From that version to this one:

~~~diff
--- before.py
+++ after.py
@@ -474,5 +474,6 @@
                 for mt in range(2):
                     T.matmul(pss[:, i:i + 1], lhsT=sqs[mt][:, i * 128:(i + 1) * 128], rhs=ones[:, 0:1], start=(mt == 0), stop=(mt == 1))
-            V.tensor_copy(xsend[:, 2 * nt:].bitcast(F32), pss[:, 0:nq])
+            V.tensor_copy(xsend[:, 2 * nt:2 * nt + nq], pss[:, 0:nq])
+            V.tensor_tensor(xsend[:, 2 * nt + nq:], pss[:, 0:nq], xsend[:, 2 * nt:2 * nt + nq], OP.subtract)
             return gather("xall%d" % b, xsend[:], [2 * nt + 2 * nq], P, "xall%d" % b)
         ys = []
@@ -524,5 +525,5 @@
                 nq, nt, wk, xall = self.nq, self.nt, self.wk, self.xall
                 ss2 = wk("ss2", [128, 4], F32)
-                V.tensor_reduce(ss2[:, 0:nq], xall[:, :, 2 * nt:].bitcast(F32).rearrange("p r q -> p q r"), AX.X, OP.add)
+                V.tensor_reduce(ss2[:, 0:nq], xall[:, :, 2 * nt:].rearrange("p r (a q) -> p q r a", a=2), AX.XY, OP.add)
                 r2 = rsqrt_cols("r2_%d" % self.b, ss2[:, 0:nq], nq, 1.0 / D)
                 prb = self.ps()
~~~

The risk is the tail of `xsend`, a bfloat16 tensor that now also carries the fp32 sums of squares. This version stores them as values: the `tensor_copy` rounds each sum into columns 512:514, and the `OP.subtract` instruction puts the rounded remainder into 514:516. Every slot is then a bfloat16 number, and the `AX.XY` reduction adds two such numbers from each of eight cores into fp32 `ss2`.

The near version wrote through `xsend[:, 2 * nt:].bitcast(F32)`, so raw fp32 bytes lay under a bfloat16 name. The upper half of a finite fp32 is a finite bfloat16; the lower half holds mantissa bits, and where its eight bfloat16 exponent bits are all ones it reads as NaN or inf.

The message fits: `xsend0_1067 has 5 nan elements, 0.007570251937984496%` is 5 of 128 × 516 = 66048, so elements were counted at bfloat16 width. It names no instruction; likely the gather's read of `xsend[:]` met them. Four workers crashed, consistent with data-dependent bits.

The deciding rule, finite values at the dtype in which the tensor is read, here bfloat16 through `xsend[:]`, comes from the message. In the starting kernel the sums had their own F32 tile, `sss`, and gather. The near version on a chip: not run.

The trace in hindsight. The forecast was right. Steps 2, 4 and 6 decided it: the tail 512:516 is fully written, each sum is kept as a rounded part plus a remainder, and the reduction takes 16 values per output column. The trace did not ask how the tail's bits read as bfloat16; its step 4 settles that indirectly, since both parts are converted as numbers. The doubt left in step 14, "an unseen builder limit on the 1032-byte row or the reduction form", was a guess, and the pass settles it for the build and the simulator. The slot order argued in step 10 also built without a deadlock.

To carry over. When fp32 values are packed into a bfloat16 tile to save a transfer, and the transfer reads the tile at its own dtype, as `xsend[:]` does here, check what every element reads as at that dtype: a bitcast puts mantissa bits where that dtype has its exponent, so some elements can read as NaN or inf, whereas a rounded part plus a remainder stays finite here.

■ **What to do**:
Find every line in the records that contains the word "part"; copy those lines.

■ **Answer**:
The trace in hindsight. The forecast was right. Steps 2, 4 and 6 decided it: the tail 512:516 is fully written, each sum is kept as a rounded part plus a remainder, and the reduction takes 16 values per output column. The trace did not ask how the tail's bits read as bfloat16; its step 4 settles that indirectly, since both parts are converted as numbers. The doubt left in step 14, "an unseen builder limit on the 1032-byte row or the reduction form", was a guess, and the pass settles it for the build and the simulator. The slot order argued in step 10 also built without a deadlock.
To carry over. When fp32 values are packed into a bfloat16 tile to save a transfer, and the transfer reads the tile at its own dtype, as `xsend[:]` does here, check what every element reads as at that dtype: a bitcast puts mantissa bits where that dtype has its exponent, so some elements can read as NaN or inf, whereas a rounded part plus a remainder stays finite here.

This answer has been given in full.